Stored items from a collection:
.....

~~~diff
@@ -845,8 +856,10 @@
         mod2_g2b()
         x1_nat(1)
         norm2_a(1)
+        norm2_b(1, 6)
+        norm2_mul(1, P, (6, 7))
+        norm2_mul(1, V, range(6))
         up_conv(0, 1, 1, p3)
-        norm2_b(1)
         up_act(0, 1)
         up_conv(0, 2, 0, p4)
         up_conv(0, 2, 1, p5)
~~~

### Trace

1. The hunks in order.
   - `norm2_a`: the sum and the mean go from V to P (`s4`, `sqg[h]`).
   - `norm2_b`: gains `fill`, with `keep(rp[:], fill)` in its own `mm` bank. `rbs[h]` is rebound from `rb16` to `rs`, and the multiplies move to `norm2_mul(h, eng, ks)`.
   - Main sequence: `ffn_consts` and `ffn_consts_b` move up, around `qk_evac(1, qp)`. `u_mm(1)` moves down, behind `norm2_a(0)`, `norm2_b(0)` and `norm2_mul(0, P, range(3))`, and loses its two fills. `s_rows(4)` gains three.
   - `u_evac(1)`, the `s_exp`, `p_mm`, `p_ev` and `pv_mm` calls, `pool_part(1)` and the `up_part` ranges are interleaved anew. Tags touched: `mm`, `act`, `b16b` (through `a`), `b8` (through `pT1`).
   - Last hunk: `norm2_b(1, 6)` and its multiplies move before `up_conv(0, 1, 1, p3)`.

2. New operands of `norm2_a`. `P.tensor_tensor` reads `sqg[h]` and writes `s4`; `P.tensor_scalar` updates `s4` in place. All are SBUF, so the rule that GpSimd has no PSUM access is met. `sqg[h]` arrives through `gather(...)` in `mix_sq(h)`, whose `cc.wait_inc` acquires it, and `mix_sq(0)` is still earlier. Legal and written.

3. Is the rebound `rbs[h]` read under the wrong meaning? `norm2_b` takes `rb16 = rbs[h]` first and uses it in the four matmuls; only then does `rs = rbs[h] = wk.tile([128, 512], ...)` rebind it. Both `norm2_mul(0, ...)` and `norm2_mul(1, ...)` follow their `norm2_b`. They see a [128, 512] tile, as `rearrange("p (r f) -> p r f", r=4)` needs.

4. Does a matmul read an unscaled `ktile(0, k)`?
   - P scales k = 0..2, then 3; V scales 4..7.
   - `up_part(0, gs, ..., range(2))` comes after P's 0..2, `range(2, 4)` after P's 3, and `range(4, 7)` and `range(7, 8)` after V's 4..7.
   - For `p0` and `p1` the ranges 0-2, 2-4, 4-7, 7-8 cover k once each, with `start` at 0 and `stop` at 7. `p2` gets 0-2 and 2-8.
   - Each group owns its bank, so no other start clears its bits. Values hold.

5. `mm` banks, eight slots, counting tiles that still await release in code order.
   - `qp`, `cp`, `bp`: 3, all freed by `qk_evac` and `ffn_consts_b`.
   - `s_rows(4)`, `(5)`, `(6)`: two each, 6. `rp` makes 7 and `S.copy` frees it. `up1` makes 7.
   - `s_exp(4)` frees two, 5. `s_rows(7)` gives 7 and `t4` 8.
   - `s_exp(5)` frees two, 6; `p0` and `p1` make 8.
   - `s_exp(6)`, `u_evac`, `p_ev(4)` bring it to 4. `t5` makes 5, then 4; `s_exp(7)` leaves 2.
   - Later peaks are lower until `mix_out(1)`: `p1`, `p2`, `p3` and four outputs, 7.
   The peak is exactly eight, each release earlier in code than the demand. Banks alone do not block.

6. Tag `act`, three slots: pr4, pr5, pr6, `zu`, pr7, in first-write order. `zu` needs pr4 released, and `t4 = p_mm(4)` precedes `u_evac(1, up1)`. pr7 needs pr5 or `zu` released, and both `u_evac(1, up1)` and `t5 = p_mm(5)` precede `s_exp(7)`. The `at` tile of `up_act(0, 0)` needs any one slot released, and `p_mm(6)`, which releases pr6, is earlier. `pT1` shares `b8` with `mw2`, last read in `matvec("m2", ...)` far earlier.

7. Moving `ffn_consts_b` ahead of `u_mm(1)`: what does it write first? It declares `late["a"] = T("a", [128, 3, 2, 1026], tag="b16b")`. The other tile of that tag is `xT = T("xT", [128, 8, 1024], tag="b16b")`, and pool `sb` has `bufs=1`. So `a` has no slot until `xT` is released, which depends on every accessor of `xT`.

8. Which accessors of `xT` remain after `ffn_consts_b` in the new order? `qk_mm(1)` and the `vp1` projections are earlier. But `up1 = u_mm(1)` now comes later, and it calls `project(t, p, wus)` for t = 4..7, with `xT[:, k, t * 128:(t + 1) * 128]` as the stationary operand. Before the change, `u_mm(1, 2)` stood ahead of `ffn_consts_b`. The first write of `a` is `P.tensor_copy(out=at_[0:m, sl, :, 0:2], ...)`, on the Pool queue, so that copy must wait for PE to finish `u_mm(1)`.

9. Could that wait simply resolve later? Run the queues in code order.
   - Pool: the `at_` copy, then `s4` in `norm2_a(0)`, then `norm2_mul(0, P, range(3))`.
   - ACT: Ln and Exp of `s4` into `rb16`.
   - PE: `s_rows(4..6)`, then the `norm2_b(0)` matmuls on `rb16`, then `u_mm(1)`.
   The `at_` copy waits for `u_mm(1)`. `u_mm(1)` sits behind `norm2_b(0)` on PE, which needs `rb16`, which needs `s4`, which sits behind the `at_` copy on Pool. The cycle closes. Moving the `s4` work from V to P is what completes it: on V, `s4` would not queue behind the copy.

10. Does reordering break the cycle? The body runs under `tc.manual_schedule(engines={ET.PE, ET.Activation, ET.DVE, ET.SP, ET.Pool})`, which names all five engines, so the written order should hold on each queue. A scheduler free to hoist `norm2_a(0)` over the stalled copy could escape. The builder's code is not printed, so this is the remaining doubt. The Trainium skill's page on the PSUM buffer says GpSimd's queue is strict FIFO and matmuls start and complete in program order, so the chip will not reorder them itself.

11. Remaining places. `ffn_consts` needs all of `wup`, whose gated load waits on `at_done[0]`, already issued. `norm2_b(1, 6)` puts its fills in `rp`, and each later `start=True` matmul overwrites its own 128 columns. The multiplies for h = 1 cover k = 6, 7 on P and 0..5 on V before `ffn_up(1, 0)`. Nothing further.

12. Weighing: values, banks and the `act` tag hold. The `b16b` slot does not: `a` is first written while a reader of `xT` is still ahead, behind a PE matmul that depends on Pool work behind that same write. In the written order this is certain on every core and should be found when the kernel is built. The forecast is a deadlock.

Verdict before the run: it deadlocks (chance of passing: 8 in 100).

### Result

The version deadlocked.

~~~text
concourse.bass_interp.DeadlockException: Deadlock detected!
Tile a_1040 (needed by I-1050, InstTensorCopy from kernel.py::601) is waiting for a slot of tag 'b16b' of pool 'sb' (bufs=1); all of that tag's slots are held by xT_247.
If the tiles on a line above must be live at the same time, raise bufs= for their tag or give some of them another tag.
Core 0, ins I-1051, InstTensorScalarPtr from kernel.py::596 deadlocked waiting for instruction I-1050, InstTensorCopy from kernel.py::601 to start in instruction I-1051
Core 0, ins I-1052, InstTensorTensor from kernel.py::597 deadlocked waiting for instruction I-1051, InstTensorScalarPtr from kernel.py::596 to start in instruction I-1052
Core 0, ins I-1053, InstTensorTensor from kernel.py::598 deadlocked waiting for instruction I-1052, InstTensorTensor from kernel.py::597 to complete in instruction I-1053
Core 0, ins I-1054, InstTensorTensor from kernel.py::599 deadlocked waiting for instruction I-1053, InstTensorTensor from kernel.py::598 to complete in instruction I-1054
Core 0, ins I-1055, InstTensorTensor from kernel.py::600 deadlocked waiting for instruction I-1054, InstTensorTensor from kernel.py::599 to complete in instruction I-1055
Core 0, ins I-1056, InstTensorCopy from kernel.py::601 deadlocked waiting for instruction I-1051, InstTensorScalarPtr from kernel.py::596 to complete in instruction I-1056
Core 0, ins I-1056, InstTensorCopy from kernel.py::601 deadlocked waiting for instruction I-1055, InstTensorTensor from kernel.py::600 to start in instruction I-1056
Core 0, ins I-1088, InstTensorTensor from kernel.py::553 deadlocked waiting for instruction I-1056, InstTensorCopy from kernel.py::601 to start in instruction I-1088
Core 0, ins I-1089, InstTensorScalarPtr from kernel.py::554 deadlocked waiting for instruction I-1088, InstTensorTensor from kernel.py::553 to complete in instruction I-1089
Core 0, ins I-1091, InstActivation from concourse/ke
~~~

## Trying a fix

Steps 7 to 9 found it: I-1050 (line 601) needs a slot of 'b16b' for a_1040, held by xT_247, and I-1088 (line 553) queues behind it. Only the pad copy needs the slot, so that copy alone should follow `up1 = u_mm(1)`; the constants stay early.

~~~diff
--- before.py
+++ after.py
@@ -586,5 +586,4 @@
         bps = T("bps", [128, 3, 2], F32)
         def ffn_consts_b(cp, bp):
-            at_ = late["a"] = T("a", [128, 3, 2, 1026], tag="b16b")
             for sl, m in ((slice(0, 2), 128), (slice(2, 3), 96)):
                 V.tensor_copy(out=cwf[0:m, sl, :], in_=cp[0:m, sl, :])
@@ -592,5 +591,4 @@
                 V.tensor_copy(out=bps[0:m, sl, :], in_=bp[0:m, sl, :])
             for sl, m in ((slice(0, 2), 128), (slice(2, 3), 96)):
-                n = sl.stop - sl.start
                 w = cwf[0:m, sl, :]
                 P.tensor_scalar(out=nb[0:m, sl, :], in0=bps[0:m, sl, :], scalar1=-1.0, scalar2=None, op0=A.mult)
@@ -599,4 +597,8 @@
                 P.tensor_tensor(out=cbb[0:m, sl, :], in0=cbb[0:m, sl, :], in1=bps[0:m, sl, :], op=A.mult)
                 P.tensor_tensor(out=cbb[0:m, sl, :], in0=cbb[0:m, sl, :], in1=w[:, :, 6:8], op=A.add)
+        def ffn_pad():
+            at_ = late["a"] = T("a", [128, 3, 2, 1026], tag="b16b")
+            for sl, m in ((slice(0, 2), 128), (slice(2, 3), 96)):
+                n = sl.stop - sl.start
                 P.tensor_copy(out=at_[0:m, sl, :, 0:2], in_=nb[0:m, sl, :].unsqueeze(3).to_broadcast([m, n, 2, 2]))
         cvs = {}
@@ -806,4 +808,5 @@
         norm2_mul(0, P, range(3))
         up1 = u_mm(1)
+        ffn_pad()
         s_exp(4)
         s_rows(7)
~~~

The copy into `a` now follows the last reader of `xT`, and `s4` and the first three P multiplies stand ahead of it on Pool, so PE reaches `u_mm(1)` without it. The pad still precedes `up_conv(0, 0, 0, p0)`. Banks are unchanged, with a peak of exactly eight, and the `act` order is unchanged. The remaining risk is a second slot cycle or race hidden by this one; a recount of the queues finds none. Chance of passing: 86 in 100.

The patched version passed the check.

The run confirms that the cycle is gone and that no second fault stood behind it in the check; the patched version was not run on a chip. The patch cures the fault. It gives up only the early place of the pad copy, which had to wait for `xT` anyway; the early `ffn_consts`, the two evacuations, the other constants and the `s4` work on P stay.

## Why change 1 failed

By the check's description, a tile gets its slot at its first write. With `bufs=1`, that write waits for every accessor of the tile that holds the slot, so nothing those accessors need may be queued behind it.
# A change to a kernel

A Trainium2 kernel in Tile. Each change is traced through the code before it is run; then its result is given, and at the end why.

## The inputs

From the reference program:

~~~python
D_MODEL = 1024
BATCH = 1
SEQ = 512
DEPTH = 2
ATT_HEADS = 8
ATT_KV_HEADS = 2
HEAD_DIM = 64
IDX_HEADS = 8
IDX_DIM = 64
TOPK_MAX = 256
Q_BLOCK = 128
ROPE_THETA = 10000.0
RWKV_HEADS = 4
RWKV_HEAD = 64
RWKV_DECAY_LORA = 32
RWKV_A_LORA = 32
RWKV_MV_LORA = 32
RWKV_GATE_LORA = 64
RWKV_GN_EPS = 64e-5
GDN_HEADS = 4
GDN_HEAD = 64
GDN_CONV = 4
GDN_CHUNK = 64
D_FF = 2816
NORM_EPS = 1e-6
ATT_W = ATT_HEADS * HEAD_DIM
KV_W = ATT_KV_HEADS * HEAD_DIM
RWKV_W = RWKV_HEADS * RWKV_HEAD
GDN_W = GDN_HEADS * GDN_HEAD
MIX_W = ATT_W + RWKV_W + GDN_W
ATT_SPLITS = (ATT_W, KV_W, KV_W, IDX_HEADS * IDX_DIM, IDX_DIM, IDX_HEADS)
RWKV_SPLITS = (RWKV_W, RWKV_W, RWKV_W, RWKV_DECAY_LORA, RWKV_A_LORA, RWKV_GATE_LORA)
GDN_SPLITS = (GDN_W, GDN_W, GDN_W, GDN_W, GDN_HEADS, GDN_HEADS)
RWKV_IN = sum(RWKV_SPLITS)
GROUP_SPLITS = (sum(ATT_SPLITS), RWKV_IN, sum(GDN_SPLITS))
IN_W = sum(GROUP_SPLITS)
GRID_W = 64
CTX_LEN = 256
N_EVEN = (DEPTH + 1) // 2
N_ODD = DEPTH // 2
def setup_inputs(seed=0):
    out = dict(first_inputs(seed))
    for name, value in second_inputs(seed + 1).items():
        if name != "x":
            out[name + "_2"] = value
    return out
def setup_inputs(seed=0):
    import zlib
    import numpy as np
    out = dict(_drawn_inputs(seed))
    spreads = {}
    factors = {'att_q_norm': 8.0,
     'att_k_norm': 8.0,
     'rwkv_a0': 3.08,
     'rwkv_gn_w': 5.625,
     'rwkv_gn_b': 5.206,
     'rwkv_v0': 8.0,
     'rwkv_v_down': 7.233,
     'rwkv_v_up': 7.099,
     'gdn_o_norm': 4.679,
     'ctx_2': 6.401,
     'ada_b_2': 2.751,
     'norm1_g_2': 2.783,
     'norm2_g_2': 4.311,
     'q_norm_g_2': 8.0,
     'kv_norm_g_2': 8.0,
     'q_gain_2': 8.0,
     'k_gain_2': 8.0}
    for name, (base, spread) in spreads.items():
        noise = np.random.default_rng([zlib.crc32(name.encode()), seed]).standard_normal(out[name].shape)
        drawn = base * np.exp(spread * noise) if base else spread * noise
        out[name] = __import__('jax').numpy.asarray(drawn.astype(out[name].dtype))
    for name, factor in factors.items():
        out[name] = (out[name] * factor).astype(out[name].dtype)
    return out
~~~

.....

### WHAT THE EXERCISE ASKS:
From the entries above, copy out every line where the string "tiles" appears.

### RESULT BELOW:
5. `mm` banks, eight slots, counting tiles that still await release in code order.
If the tiles on a line above must be live at the same time, raise bufs= for their tag or give some of them another tag.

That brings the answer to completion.